WHAT THE TASK REQUIRES:
Of all the entries below, retype only the lines from the one with "xf = x.astype(jnp.float32)" through the one with "t = jnp.arange(s)", exactly as they appear.

EXCERPTED RECORDS:
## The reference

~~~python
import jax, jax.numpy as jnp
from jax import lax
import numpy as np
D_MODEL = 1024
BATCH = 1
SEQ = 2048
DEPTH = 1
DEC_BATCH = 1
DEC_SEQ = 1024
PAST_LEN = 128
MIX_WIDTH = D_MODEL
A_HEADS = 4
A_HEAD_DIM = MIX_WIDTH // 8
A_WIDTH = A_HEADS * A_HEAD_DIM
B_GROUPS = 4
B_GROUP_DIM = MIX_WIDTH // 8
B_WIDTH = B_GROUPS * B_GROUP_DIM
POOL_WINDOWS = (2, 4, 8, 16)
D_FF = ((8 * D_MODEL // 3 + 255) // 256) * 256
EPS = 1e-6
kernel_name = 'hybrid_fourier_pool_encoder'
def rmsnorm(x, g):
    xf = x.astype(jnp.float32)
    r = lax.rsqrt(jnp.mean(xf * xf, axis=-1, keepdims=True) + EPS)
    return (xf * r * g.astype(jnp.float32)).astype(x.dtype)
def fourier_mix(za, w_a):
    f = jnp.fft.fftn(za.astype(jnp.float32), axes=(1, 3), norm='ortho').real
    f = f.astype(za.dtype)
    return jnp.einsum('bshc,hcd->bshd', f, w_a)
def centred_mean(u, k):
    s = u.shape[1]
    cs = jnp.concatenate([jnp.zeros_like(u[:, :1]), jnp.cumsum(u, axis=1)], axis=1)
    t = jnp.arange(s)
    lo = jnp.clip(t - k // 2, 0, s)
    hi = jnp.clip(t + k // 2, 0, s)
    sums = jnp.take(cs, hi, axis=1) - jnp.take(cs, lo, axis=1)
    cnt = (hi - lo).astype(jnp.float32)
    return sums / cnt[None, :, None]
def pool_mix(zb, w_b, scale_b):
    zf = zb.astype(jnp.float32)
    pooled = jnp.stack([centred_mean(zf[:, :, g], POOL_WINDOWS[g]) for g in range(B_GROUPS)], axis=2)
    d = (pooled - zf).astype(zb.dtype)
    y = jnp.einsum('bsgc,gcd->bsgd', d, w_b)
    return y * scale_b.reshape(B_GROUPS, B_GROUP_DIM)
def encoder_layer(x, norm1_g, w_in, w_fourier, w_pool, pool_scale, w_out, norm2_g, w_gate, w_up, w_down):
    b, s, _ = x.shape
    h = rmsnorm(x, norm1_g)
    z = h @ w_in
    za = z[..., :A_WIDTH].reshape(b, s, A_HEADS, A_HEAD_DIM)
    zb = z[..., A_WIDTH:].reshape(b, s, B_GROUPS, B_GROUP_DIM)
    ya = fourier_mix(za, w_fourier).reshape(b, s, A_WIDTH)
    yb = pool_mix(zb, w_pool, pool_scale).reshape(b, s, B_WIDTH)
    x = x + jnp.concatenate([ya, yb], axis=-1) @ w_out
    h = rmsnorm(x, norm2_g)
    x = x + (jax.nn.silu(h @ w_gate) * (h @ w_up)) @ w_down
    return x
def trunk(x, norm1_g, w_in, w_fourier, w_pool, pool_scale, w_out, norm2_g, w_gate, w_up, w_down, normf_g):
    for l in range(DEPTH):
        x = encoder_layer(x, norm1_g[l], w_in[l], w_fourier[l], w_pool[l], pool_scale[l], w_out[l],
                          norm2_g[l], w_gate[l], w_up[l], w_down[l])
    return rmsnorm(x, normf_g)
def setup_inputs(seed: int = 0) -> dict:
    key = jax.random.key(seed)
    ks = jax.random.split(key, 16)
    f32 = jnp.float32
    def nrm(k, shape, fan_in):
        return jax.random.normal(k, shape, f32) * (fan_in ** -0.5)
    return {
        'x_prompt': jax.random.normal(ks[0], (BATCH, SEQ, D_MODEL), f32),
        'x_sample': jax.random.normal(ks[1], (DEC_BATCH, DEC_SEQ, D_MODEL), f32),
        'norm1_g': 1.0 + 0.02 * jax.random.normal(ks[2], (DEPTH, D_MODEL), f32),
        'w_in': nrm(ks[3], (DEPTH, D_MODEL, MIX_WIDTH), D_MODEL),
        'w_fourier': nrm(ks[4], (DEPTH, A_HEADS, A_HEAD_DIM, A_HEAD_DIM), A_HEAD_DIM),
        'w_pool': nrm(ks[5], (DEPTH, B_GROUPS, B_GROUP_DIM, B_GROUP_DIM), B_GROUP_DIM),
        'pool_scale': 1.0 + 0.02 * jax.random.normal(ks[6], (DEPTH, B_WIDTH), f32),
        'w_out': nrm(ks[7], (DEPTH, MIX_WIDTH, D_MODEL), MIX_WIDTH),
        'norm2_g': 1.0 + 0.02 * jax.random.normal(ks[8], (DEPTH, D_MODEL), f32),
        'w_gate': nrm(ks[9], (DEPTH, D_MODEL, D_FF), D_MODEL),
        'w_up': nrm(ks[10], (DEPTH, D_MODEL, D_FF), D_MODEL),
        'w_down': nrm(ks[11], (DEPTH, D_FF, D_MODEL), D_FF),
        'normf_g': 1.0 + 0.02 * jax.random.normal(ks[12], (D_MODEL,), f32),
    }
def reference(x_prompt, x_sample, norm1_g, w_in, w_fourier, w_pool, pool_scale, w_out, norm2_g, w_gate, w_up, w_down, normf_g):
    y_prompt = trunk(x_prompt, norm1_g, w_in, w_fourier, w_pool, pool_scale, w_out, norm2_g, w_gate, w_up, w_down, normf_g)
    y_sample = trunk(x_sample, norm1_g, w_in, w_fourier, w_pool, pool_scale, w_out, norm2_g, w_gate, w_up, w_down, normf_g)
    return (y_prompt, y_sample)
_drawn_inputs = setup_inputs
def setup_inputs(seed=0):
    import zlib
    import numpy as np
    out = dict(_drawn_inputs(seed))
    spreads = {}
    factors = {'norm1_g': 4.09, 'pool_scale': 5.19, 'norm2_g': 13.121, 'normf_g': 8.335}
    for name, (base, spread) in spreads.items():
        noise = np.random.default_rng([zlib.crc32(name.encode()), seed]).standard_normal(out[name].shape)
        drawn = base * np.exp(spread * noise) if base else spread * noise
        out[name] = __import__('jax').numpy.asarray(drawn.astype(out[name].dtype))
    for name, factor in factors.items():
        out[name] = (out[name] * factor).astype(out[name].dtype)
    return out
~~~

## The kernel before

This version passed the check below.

RESPONSE TO THE TASK:
    xf = x.astype(jnp.float32)
    r = lax.rsqrt(jnp.mean(xf * xf, axis=-1, keepdims=True) + EPS)
    return (xf * r * g.astype(jnp.float32)).astype(x.dtype)
def fourier_mix(za, w_a):
    f = jnp.fft.fftn(za.astype(jnp.float32), axes=(1, 3), norm='ortho').real
    f = f.astype(za.dtype)
    return jnp.einsum('bshc,hcd->bshd', f, w_a)
def centred_mean(u, k):
    s = u.shape[1]
    cs = jnp.concatenate([jnp.zeros_like(u[:, :1]), jnp.cumsum(u, axis=1)], axis=1)
    t = jnp.arange(s)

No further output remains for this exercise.